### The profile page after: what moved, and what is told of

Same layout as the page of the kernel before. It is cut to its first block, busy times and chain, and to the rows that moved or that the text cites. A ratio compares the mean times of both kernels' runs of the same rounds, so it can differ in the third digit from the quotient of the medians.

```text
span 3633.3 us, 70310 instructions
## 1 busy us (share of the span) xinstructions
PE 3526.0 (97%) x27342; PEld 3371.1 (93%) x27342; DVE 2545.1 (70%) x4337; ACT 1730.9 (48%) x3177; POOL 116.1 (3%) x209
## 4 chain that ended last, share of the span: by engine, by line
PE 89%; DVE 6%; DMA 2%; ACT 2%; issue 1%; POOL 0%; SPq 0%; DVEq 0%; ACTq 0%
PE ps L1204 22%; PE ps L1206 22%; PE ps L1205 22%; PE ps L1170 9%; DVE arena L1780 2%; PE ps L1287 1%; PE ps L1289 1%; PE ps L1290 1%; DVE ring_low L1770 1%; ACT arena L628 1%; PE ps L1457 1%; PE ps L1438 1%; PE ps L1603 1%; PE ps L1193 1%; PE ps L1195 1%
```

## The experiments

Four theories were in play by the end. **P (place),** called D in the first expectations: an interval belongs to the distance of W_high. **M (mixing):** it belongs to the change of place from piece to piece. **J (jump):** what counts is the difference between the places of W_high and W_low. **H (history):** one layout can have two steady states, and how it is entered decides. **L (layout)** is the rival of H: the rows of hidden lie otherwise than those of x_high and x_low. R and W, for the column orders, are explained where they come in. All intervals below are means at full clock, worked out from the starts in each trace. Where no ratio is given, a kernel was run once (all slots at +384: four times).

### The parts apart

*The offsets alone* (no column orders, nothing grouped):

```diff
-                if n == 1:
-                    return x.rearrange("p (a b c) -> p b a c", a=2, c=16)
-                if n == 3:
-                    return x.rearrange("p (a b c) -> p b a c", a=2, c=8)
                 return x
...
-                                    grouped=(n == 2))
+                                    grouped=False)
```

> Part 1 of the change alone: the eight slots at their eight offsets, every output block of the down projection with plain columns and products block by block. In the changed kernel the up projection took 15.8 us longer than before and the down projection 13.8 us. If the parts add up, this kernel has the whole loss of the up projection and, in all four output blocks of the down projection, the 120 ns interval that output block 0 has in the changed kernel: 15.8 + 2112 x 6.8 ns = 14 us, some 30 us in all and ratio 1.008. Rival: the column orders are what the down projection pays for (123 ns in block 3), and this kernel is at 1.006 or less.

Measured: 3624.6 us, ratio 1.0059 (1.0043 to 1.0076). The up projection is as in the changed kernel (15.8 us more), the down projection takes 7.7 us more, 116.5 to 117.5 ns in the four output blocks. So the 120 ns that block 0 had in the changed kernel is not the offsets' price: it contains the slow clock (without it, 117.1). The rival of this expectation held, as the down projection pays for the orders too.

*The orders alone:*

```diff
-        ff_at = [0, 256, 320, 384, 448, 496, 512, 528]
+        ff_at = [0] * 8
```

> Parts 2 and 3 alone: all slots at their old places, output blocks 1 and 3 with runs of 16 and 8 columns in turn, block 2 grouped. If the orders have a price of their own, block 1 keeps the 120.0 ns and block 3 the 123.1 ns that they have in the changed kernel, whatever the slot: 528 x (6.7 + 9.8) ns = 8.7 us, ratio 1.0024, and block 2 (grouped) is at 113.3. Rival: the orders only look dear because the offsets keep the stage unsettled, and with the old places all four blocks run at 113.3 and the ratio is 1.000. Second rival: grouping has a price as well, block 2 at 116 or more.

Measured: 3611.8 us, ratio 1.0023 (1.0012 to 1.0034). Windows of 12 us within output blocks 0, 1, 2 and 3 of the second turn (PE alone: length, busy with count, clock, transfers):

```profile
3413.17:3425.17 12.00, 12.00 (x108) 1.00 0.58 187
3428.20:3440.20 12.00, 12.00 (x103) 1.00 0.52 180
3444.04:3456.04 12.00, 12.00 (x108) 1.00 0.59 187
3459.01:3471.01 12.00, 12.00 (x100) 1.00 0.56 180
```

**THE TASK:**
Could you transcribe the records in full, exactly?

**RESPONSE AREA:**
### The profile page after: what moved, and what is told of

Same layout as the page of the kernel before. It is cut to its first block, busy times and chain, and to the rows that moved or that the text cites. A ratio compares the mean times of both kernels' runs of the same rounds, so it can differ in the third digit from the quotient of the medians.

```text
span 3633.3 us, 70310 instructions
## 1 busy us (share of the span) xinstructions
PE 3526.0 (97%) x27342; PEld 3371.1 (93%) x27342; DVE 2545.1 (70%) x4337; ACT 1730.9 (48%) x3177; POOL 116.1 (3%) x209
## 4 chain that ended last, share of the span: by engine, by line
PE 89%; DVE 6%; DMA 2%; ACT 2%; issue 1%; POOL 0%; SPq 0%; DVEq 0%; ACTq 0%
PE ps L1204 22%; PE ps L1206 22%; PE ps L1205 22%; PE ps L1170 9%; DVE arena L1780 2%; PE ps L1287 1%; PE ps L1289 1%; PE ps L1290 1%; DVE ring_low L1770 1%; ACT arena L628 1%; PE ps L1457 1%; PE ps L1438 1%; PE ps L1603 1%; PE ps L1193 1%; PE ps L1195 1%
```

## The experiments

Four theories were in play by the end. **P (place),** called D in the first expectations: an interval belongs to the distance of W_high. **M (mixing):** it belongs to the change of place from piece to piece. **J (jump):** what counts is the difference between the places of W_high and W_low. **H (history):** one layout can have two steady states, and how it is entered decides. **L (layout)** is the rival of H: the rows of hidden lie otherwise than those of x_high and x_low. R and W, for the column orders, are explained where they come in. All intervals below are means at full clock, worked out from the starts in each trace. Where no ratio is given, a kernel was run once (all slots at +384: four times).

### The parts apart

*The offsets alone* (no column orders, nothing grouped):

```diff
-                if n == 1:
-                    return x.rearrange("p (a b c) -> p b a c", a=2, c=16)
-                if n == 3:
-                    return x.rearrange("p (a b c) -> p b a c", a=2, c=8)
                 return x
...
-                                    grouped=(n == 2))
+                                    grouped=False)
```

> Part 1 of the change alone: the eight slots at their eight offsets, every output block of the down projection with plain columns and products block by block. In the changed kernel the up projection took 15.8 us longer than before and the down projection 13.8 us. If the parts add up, this kernel has the whole loss of the up projection and, in all four output blocks of the down projection, the 120 ns interval that output block 0 has in the changed kernel: 15.8 + 2112 x 6.8 ns = 14 us, some 30 us in all and ratio 1.008. Rival: the column orders are what the down projection pays for (123 ns in block 3), and this kernel is at 1.006 or less.

Measured: 3624.6 us, ratio 1.0059 (1.0043 to 1.0076). The up projection is as in the changed kernel (15.8 us more), the down projection takes 7.7 us more, 116.5 to 117.5 ns in the four output blocks. So the 120 ns that block 0 had in the changed kernel is not the offsets' price: it contains the slow clock (without it, 117.1). The rival of this expectation held, as the down projection pays for the orders too.

*The orders alone:*

```diff
-        ff_at = [0, 256, 320, 384, 448, 496, 512, 528]
+        ff_at = [0] * 8
```

> Parts 2 and 3 alone: all slots at their old places, output blocks 1 and 3 with runs of 16 and 8 columns in turn, block 2 grouped. If the orders have a price of their own, block 1 keeps the 120.0 ns and block 3 the 123.1 ns that they have in the changed kernel, whatever the slot: 528 x (6.7 + 9.8) ns = 8.7 us, ratio 1.0024, and block 2 (grouped) is at 113.3. Rival: the orders only look dear because the offsets keep the stage unsettled, and with the old places all four blocks run at 113.3 and the ratio is 1.000. Second rival: grouping has a price as well, block 2 at 116 or more.

Measured: 3611.8 us, ratio 1.0023 (1.0012 to 1.0034). Windows of 12 us within output blocks 0, 1, 2 and 3 of the second turn (PE alone: length, busy with count, clock, transfers):

```profile
3413.17:3425.17 12.00, 12.00 (x108) 1.00 0.58 187
3428.20:3440.20 12.00, 12.00 (x103) 1.00 0.52 180
3444.04:3456.04 12.00, 12.00 (x108) 1.00 0.59 187
3459.01:3471.01 12.00, 12.00 (x100) 1.00 0.56 180
```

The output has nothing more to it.